*PROBLEM DETAILS:* Copy the records out again in full, keeping them identical.

[DATA FOR THE TASK — start]

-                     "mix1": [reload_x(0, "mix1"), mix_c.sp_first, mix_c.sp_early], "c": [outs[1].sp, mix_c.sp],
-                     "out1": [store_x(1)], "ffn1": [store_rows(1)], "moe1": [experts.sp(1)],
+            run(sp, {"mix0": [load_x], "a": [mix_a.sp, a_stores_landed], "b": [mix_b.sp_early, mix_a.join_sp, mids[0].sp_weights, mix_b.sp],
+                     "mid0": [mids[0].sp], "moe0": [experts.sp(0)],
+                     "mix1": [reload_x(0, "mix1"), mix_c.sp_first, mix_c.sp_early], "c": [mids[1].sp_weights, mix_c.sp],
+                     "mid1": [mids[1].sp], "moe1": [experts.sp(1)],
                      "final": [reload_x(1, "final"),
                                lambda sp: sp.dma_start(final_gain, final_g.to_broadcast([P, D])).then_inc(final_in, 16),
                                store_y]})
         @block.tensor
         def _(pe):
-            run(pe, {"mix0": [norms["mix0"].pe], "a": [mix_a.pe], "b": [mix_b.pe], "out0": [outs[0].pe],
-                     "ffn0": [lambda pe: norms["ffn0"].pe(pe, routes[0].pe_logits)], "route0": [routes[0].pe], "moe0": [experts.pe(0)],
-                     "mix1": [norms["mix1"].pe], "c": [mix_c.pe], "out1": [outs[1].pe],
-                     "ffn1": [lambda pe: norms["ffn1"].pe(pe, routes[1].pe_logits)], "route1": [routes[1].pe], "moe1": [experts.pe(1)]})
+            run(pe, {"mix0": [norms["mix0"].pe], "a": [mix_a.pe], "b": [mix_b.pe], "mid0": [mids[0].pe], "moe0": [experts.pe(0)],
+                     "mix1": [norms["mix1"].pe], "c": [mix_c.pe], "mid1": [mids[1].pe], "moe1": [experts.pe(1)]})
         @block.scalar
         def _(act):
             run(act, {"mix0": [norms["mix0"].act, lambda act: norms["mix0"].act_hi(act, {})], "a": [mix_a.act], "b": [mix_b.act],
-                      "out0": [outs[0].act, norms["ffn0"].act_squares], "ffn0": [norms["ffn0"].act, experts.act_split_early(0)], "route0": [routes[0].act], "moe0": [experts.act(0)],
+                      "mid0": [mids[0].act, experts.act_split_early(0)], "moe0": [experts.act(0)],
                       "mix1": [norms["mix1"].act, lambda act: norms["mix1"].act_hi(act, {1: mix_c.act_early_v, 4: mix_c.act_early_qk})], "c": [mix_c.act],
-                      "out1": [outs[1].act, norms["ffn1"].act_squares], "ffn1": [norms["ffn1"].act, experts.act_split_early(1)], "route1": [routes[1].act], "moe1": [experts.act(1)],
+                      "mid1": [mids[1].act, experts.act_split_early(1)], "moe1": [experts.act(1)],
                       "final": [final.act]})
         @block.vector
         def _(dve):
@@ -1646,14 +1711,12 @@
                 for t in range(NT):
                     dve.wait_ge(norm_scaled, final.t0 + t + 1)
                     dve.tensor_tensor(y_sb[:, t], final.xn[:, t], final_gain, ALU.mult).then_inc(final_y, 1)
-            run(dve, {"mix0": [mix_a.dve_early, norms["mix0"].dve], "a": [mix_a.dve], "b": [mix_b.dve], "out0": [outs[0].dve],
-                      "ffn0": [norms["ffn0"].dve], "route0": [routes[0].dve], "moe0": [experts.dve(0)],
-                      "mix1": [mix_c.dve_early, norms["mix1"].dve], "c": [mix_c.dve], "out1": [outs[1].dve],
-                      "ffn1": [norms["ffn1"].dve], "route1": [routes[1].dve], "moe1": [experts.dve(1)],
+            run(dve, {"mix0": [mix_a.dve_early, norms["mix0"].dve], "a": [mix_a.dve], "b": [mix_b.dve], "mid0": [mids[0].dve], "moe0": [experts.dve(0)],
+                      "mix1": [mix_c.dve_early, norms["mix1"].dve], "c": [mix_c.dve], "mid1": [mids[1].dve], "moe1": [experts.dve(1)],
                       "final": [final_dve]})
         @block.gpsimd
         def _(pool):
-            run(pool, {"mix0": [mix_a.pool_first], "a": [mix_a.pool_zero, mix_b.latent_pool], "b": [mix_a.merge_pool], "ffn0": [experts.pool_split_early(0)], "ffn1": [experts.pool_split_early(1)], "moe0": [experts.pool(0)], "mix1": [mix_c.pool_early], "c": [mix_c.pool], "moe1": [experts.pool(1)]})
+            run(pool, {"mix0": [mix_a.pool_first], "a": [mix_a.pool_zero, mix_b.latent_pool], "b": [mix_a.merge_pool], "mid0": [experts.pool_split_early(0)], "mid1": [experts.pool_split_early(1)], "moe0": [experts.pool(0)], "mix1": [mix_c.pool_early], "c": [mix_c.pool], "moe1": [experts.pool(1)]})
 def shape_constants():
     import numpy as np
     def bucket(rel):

[DATA FOR THE TASK — finish]

*ANSWER TO THE PROBLEM:*
-                     "mix1": [reload_x(0, "mix1"), mix_c.sp_first, mix_c.sp_early], "c": [outs[1].sp, mix_c.sp],
-                     "out1": [store_x(1)], "ffn1": [store_rows(1)], "moe1": [experts.sp(1)],
+            run(sp, {"mix0": [load_x], "a": [mix_a.sp, a_stores_landed], "b": [mix_b.sp_early, mix_a.join_sp, mids[0].sp_weights, mix_b.sp],
+                     "mid0": [mids[0].sp], "moe0": [experts.sp(0)],
+                     "mix1": [reload_x(0, "mix1"), mix_c.sp_first, mix_c.sp_early], "c": [mids[1].sp_weights, mix_c.sp],
+                     "mid1": [mids[1].sp], "moe1": [experts.sp(1)],
                      "final": [reload_x(1, "final"),
                                lambda sp: sp.dma_start(final_gain, final_g.to_broadcast([P, D])).then_inc(final_in, 16),
                                store_y]})
         @block.tensor
         def _(pe):
-            run(pe, {"mix0": [norms["mix0"].pe], "a": [mix_a.pe], "b": [mix_b.pe], "out0": [outs[0].pe],
-                     "ffn0": [lambda pe: norms["ffn0"].pe(pe, routes[0].pe_logits)], "route0": [routes[0].pe], "moe0": [experts.pe(0)],
-                     "mix1": [norms["mix1"].pe], "c": [mix_c.pe], "out1": [outs[1].pe],
-                     "ffn1": [lambda pe: norms["ffn1"].pe(pe, routes[1].pe_logits)], "route1": [routes[1].pe], "moe1": [experts.pe(1)]})
+            run(pe, {"mix0": [norms["mix0"].pe], "a": [mix_a.pe], "b": [mix_b.pe], "mid0": [mids[0].pe], "moe0": [experts.pe(0)],
+                     "mix1": [norms["mix1"].pe], "c": [mix_c.pe], "mid1": [mids[1].pe], "moe1": [experts.pe(1)]})
         @block.scalar
         def _(act):
             run(act, {"mix0": [norms["mix0"].act, lambda act: norms["mix0"].act_hi(act, {})], "a": [mix_a.act], "b": [mix_b.act],
-                      "out0": [outs[0].act, norms["ffn0"].act_squares], "ffn0": [norms["ffn0"].act, experts.act_split_early(0)], "route0": [routes[0].act], "moe0": [experts.act(0)],
+                      "mid0": [mids[0].act, experts.act_split_early(0)], "moe0": [experts.act(0)],
                       "mix1": [norms["mix1"].act, lambda act: norms["mix1"].act_hi(act, {1: mix_c.act_early_v, 4: mix_c.act_early_qk})], "c": [mix_c.act],
-                      "out1": [outs[1].act, norms["ffn1"].act_squares], "ffn1": [norms["ffn1"].act, experts.act_split_early(1)], "route1": [routes[1].act], "moe1": [experts.act(1)],
+                      "mid1": [mids[1].act, experts.act_split_early(1)], "moe1": [experts.act(1)],
                       "final": [final.act]})
         @block.vector
         def _(dve):
@@ -1646,14 +1711,12 @@
                 for t in range(NT):
                     dve.wait_ge(norm_scaled, final.t0 + t + 1)
                     dve.tensor_tensor(y_sb[:, t], final.xn[:, t], final_gain, ALU.mult).then_inc(final_y, 1)
-            run(dve, {"mix0": [mix_a.dve_early, norms["mix0"].dve], "a": [mix_a.dve], "b": [mix_b.dve], "out0": [outs[0].dve],
-                      "ffn0": [norms["ffn0"].dve], "route0": [routes[0].dve], "moe0": [experts.dve(0)],
-                      "mix1": [mix_c.dve_early, norms["mix1"].dve], "c": [mix_c.dve], "out1": [outs[1].dve],
-                      "ffn1": [norms["ffn1"].dve], "route1": [routes[1].dve], "moe1": [experts.dve(1)],
+            run(dve, {"mix0": [mix_a.dve_early, norms["mix0"].dve], "a": [mix_a.dve], "b": [mix_b.dve], "mid0": [mids[0].dve], "moe0": [experts.dve(0)],
+                      "mix1": [mix_c.dve_early, norms["mix1"].dve], "c": [mix_c.dve], "mid1": [mids[1].dve], "moe1": [experts.dve(1)],
                       "final": [final_dve]})
         @block.gpsimd
         def _(pool):
-            run(pool, {"mix0": [mix_a.pool_first], "a": [mix_a.pool_zero, mix_b.latent_pool], "b": [mix_a.merge_pool], "ffn0": [experts.pool_split_early(0)], "ffn1": [experts.pool_split_early(1)], "moe0": [experts.pool(0)], "mix1": [mix_c.pool_early], "c": [mix_c.pool], "moe1": [experts.pool(1)]})
+            run(pool, {"mix0": [mix_a.pool_first], "a": [mix_a.pool_zero, mix_b.latent_pool], "b": [mix_a.merge_pool], "mid0": [experts.pool_split_early(0)], "mid1": [experts.pool_split_early(1)], "moe0": [experts.pool(0)], "mix1": [mix_c.pool_early], "c": [mix_c.pool], "moe1": [experts.pool(1)]})
 def shape_constants():
     import numpy as np
     def bucket(rel):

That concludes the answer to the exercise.